_Prompt:_ Once the line with "8. Up products" is found in the data, output it and each following line exactly, up to and including the line with "10. Possible circular", and nothing before or after.

_Data excerpts:_
-------------------------

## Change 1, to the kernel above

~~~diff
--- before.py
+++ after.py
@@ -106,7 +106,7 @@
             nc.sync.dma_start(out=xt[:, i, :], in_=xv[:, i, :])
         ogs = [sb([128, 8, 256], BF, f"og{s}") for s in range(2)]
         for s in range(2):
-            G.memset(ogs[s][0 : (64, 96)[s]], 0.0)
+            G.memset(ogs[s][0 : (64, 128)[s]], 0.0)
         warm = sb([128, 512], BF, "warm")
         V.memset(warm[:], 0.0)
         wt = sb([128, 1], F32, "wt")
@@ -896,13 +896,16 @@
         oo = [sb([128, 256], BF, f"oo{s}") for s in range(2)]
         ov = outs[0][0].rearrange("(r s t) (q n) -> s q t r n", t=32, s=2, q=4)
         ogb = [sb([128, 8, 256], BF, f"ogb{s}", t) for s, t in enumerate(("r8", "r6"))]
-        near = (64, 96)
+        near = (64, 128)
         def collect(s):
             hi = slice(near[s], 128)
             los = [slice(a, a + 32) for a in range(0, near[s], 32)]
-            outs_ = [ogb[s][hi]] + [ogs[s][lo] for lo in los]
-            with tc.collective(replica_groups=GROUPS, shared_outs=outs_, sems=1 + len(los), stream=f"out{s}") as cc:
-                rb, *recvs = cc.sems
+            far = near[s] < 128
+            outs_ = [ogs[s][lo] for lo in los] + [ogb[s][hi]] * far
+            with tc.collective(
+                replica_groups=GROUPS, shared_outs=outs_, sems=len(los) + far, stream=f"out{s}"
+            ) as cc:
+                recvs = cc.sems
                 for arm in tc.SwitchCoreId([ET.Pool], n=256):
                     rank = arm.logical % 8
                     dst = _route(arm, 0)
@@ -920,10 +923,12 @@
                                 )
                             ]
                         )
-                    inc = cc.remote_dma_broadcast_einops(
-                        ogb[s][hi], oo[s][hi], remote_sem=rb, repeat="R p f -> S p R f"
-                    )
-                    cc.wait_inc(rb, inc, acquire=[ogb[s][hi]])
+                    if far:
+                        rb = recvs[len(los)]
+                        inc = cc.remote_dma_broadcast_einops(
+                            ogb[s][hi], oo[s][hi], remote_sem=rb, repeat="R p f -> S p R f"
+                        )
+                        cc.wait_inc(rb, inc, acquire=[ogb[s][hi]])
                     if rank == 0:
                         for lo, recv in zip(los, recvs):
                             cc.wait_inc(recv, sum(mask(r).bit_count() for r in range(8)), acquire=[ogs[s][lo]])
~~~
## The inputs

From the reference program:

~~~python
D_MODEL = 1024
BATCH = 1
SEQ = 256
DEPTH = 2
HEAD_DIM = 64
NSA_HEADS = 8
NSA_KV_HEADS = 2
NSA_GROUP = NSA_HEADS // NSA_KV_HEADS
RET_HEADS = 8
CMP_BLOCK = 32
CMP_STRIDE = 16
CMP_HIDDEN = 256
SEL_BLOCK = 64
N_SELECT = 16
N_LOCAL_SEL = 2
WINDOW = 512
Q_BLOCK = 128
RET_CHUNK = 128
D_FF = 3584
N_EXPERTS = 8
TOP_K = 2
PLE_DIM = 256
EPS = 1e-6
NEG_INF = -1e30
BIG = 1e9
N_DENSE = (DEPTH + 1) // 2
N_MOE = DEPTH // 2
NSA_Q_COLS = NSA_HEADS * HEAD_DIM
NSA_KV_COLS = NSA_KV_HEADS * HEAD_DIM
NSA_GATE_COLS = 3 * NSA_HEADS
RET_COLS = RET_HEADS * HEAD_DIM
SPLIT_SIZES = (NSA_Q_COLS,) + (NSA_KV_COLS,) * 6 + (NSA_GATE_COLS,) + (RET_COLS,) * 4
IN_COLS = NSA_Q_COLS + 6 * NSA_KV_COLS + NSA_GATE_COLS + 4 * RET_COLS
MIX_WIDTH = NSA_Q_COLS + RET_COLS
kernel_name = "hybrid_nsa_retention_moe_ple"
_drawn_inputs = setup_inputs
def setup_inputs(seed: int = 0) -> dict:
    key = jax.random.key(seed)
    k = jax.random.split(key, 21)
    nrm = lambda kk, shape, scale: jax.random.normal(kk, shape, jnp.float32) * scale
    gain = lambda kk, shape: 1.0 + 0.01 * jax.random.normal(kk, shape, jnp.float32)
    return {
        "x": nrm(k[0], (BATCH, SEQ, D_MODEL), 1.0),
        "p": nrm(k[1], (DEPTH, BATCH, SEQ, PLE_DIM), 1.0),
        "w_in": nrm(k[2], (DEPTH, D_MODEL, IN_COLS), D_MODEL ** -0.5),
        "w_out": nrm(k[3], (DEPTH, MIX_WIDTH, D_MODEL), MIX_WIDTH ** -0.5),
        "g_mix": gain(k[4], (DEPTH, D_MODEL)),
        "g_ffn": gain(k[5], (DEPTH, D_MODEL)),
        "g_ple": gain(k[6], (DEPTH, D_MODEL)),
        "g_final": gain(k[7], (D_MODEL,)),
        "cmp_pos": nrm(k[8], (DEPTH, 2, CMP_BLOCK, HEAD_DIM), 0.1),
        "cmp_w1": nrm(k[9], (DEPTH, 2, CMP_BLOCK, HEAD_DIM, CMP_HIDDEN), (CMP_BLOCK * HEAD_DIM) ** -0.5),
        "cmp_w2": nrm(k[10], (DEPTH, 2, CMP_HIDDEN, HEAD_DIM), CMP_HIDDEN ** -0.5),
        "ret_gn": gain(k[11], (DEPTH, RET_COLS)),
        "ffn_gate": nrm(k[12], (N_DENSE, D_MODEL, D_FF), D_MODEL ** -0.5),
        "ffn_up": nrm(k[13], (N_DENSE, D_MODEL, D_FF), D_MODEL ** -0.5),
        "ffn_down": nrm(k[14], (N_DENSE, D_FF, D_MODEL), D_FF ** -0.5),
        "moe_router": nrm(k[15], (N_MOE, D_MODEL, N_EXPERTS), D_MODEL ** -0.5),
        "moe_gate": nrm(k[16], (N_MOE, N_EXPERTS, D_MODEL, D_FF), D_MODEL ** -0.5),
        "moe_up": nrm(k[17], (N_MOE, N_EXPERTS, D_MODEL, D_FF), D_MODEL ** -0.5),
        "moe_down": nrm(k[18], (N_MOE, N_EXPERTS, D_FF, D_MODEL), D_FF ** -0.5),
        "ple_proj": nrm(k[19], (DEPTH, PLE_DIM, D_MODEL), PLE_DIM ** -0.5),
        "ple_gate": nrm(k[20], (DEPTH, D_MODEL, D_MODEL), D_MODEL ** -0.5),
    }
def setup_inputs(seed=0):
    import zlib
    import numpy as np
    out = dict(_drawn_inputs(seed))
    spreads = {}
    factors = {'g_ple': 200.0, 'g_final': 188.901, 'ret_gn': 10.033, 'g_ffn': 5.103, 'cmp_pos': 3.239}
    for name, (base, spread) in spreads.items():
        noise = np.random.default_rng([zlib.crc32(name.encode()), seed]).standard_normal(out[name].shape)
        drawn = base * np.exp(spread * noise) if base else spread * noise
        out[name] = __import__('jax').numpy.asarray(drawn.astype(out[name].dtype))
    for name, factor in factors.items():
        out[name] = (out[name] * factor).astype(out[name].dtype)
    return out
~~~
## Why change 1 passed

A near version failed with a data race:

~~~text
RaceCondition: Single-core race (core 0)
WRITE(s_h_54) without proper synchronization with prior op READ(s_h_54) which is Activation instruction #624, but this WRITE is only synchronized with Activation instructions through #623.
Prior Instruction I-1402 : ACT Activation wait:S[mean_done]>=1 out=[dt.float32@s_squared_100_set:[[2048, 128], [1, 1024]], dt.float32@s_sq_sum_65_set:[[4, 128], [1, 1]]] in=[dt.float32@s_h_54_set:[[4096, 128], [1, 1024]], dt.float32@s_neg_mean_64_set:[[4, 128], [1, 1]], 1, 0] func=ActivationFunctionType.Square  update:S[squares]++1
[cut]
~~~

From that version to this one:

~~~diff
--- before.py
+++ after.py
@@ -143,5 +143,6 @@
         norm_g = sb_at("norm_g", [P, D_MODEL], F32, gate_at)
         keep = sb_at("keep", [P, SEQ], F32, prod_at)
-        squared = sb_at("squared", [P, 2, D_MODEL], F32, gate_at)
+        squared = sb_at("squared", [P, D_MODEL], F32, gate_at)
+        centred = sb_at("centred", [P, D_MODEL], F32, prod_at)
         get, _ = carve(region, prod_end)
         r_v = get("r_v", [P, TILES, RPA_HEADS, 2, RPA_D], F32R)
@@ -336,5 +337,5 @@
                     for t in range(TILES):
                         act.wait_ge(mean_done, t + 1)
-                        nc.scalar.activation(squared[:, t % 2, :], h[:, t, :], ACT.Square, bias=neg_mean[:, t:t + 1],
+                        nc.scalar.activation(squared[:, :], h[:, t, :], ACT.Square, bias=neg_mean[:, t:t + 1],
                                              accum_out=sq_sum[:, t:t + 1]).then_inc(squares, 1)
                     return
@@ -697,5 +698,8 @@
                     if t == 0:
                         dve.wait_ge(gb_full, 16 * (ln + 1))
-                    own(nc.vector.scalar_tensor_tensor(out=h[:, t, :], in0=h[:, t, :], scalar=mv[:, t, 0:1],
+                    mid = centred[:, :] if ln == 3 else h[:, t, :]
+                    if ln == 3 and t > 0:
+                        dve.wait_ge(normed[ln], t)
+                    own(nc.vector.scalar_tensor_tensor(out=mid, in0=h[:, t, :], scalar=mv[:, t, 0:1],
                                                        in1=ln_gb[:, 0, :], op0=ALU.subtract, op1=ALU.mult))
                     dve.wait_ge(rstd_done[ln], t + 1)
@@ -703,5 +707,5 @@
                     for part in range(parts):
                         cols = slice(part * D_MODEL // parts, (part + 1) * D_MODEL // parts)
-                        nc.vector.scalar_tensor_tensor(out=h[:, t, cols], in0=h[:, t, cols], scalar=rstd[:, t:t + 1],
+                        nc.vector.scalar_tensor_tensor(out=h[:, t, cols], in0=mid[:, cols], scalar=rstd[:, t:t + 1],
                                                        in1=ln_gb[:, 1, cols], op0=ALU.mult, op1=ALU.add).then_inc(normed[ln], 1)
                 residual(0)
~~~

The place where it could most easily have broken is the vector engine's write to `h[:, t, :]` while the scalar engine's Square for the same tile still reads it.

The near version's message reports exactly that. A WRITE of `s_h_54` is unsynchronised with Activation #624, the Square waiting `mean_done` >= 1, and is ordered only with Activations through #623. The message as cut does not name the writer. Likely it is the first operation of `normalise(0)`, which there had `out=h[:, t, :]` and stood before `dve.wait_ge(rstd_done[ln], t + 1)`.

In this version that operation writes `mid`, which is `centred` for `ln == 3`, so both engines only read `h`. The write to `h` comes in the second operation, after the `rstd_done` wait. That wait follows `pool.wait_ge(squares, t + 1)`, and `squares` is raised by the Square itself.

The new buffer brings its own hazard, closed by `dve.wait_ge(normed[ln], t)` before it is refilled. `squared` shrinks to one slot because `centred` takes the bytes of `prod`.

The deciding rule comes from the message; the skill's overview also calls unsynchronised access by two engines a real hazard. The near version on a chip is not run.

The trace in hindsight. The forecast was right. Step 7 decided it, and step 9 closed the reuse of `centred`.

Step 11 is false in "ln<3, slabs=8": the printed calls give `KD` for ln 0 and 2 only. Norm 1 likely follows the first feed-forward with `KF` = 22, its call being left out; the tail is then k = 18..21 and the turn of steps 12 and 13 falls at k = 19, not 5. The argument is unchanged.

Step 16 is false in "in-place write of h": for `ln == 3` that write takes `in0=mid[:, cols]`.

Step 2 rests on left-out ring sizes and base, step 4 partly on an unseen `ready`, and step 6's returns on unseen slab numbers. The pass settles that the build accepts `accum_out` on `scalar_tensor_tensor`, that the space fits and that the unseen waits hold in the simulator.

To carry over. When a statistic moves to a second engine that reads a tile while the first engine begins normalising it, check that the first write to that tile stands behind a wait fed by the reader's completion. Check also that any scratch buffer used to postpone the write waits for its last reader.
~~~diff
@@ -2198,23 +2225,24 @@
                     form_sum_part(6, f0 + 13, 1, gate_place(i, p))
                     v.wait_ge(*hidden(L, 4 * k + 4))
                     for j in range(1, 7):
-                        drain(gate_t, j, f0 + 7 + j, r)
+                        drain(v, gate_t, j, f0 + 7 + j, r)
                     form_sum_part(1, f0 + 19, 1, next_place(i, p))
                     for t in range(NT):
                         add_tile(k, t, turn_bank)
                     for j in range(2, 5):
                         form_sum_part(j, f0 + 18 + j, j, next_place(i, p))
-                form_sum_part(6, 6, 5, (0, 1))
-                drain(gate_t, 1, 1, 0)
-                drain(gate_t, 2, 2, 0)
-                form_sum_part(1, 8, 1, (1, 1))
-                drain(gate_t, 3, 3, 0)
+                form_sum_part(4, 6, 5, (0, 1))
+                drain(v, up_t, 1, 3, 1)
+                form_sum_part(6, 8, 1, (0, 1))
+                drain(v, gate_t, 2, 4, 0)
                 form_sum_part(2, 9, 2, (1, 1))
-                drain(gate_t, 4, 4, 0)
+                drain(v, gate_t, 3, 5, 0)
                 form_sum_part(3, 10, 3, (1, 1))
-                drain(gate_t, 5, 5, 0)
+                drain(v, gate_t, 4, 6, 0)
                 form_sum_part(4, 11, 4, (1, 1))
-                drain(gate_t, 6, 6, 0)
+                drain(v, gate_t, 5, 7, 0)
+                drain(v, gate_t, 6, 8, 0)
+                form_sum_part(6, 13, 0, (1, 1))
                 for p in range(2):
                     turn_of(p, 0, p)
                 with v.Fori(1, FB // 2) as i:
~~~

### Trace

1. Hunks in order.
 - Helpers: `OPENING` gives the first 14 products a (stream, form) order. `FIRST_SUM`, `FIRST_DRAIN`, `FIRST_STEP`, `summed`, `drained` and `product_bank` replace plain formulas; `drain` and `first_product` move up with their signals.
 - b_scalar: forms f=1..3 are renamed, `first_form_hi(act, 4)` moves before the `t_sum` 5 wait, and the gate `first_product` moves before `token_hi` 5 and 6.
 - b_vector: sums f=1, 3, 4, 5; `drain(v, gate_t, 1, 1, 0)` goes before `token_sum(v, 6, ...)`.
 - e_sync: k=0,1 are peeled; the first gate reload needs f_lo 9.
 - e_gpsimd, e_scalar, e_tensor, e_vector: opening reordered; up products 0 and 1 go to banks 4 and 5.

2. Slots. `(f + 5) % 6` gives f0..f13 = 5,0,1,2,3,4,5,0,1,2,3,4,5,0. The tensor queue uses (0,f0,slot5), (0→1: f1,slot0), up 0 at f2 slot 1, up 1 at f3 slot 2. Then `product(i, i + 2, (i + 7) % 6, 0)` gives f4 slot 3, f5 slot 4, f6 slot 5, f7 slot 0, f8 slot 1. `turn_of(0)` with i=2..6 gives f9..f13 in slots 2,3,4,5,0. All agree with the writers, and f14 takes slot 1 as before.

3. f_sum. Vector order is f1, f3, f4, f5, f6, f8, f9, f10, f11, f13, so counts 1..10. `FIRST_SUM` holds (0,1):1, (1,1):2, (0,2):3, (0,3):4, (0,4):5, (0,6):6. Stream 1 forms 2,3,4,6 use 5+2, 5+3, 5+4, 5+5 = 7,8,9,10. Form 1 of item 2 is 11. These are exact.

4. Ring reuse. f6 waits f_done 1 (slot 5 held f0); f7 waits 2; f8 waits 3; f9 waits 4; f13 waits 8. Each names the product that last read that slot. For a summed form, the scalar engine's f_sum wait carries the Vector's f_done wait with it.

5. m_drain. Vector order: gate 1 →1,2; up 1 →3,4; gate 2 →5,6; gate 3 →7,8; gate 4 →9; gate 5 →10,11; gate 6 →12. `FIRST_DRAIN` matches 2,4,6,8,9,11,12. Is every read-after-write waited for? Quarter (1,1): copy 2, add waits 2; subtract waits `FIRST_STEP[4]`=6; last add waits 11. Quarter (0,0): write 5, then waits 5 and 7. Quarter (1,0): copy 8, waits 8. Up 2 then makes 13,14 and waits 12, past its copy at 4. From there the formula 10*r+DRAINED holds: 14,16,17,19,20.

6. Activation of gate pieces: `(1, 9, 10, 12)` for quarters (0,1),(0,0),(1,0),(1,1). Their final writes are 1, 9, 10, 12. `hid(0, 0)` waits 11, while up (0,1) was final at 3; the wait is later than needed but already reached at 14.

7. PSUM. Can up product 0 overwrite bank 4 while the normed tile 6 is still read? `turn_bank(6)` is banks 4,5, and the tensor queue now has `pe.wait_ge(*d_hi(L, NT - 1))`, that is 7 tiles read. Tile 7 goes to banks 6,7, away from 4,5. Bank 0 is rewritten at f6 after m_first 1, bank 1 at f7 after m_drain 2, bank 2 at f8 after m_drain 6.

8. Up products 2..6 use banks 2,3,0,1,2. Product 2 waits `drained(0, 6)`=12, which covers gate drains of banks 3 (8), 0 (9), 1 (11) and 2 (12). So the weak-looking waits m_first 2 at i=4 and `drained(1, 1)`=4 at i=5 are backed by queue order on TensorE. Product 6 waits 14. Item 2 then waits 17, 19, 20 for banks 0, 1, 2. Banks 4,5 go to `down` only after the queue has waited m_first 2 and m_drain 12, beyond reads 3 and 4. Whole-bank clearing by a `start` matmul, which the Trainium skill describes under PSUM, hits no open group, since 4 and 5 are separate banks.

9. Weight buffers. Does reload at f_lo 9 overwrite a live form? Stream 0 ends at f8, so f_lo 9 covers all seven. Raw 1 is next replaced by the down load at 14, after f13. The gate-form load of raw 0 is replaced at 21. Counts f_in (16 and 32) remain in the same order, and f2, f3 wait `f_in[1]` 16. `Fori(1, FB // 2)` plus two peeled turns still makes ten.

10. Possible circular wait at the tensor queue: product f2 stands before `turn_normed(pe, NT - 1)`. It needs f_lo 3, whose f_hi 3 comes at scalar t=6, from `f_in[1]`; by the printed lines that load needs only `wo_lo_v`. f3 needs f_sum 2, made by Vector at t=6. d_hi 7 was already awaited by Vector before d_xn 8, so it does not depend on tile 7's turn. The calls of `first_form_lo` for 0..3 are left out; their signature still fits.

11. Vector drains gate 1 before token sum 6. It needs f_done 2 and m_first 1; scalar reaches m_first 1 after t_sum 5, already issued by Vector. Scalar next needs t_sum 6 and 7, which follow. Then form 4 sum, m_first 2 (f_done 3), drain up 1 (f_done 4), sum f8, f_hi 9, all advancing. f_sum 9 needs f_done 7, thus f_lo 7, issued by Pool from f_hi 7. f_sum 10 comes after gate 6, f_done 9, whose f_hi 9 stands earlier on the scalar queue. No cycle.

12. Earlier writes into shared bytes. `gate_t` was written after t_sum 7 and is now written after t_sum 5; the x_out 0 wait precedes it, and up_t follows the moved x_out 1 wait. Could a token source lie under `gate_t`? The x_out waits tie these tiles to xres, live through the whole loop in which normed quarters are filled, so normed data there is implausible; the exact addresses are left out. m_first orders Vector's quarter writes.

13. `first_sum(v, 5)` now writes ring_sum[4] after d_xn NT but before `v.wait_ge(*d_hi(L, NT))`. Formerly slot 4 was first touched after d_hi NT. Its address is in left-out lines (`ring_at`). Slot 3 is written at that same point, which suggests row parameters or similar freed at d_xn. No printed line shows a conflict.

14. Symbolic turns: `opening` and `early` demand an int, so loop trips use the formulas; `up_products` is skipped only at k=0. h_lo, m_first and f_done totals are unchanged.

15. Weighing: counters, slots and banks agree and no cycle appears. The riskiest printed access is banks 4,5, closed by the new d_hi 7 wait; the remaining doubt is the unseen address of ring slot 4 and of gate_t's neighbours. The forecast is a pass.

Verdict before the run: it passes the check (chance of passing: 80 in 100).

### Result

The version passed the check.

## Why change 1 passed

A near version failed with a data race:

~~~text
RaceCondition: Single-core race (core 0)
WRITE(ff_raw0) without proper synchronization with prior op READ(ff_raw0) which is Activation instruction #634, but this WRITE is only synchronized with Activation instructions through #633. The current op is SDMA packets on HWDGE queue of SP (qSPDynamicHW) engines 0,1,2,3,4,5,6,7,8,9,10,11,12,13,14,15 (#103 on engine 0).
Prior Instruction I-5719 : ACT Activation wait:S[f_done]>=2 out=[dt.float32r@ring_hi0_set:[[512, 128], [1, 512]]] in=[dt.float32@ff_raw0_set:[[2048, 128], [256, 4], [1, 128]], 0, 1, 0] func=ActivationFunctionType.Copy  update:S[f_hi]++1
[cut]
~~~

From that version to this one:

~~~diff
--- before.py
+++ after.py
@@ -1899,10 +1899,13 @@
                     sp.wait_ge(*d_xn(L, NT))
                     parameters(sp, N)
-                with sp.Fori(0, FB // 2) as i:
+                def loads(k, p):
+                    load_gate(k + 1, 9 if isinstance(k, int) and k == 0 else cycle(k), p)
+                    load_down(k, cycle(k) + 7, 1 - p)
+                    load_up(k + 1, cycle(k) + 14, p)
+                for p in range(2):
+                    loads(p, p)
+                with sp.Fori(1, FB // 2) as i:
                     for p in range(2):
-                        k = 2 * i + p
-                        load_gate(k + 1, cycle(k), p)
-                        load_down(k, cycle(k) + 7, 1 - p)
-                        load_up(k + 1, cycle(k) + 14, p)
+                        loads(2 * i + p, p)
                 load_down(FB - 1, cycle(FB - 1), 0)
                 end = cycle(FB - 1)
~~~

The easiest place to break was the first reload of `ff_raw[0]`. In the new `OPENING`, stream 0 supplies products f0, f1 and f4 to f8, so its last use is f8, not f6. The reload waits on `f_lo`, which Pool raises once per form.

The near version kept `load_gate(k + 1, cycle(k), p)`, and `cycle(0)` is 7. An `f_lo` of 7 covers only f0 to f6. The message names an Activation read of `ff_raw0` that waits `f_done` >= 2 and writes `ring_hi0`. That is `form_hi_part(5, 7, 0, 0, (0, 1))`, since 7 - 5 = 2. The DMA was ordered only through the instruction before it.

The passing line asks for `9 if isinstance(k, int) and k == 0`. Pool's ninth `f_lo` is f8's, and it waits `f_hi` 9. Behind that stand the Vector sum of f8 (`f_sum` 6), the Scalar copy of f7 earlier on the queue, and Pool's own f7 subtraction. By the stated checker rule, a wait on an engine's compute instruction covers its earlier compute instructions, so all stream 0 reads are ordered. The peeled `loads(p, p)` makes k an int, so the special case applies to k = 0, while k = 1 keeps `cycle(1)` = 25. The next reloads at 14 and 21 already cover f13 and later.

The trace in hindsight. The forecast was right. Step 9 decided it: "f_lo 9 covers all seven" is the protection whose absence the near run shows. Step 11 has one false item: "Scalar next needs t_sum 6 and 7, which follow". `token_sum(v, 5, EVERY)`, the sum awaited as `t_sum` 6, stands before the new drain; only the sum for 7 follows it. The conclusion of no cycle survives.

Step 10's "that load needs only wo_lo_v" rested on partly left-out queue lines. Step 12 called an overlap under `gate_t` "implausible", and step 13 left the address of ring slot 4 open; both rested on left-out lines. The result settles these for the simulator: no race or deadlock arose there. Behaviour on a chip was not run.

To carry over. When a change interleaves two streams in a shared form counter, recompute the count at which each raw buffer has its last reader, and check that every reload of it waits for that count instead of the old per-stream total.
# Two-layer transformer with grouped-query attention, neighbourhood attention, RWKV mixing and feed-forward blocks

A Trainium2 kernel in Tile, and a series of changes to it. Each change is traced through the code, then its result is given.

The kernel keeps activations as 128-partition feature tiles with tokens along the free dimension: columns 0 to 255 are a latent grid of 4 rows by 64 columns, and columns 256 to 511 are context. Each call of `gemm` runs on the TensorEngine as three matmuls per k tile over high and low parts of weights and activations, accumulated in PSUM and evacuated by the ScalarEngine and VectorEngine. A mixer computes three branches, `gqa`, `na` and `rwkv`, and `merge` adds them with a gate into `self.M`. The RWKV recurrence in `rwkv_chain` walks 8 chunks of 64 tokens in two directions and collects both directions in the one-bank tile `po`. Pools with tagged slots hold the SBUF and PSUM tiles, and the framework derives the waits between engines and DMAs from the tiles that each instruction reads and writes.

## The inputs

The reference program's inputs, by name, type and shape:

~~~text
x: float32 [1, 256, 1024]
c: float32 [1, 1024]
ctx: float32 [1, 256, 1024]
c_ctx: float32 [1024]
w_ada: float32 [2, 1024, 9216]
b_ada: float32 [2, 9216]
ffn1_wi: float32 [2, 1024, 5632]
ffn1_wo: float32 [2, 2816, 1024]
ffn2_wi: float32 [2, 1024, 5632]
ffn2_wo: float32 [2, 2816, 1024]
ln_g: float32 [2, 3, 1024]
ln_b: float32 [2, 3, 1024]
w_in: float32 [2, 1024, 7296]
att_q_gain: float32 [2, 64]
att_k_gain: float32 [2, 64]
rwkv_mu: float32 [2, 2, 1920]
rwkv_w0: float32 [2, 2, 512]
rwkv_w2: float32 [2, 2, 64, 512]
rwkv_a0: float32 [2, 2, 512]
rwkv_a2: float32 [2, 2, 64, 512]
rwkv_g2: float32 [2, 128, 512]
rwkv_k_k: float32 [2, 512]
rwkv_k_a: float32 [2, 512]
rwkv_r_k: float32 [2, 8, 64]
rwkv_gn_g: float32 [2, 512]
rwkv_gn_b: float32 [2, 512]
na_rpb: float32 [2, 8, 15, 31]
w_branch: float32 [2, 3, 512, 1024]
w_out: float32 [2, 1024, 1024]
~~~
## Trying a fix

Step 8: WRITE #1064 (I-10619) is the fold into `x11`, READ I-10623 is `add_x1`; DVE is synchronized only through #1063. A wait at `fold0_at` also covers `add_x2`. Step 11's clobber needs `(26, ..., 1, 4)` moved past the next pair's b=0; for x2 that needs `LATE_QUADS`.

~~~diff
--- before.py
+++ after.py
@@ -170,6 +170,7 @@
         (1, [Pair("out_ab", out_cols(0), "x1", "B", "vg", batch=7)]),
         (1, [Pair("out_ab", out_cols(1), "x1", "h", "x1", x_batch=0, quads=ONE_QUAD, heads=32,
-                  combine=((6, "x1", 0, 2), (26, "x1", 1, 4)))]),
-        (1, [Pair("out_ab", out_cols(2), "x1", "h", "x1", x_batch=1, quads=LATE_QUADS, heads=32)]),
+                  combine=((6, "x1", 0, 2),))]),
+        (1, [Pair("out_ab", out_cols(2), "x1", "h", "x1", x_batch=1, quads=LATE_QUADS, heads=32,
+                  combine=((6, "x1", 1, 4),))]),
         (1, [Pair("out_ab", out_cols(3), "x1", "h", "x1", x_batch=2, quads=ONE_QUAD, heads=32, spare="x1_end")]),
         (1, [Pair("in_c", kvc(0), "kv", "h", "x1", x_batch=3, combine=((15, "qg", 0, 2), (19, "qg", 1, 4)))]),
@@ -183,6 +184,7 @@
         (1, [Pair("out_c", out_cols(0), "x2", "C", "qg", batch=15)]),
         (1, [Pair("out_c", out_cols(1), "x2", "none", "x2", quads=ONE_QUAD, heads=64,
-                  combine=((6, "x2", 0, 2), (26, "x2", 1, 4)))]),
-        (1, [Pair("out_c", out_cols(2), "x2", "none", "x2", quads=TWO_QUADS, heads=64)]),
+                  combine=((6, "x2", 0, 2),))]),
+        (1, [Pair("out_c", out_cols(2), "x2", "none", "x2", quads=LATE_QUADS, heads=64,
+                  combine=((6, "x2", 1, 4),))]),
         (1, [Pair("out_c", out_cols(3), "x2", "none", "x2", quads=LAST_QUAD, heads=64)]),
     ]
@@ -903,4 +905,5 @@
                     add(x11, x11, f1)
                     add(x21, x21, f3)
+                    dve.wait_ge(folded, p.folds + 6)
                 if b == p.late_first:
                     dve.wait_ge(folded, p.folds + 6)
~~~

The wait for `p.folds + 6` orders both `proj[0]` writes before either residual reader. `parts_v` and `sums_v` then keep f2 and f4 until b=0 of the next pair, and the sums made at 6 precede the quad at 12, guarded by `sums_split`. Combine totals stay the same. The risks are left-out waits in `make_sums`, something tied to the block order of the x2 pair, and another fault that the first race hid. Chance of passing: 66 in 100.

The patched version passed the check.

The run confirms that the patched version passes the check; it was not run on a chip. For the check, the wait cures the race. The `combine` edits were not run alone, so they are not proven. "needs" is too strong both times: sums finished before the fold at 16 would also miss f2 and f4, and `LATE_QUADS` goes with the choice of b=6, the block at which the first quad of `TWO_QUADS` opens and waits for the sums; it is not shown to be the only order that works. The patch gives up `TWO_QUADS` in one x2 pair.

-------------------------

_Response area:_
8. Up products 2..6 use banks 2,3,0,1,2. Product 2 waits `drained(0, 6)`=12, which covers gate drains of banks 3 (8), 0 (9), 1 (11) and 2 (12). So the weak-looking waits m_first 2 at i=4 and `drained(1, 1)`=4 at i=5 are backed by queue order on TensorE. Product 6 waits 14. Item 2 then waits 17, 19, 20 for banks 0, 1, 2. Banks 4,5 go to `down` only after the queue has waited m_first 2 and m_drain 12, beyond reads 3 and 4. Whole-bank clearing by a `start` matmul, which the Trainium skill describes under PSUM, hits no open group, since 4 and 5 are separate banks.

9. Weight buffers. Does reload at f_lo 9 overwrite a live form? Stream 0 ends at f8, so f_lo 9 covers all seven. Raw 1 is next replaced by the down load at 14, after f13. The gate-form load of raw 0 is replaced at 21. Counts f_in (16 and 32) remain in the same order, and f2, f3 wait `f_in[1]` 16. `Fori(1, FB // 2)` plus two peeled turns still makes ten.

10. Possible circular wait at the tensor queue: product f2 stands before `turn_normed(pe, NT - 1)`. It needs f_lo 3, whose f_hi 3 comes at scalar t=6, from `f_in[1]`; by the printed lines that load needs only `wo_lo_v`. f3 needs f_sum 2, made by Vector at t=6. d_hi 7 was already awaited by Vector before d_xn 8, so it does not depend on tile 7's turn. The calls of `first_form_lo` for 0..3 are left out; their signature still fits.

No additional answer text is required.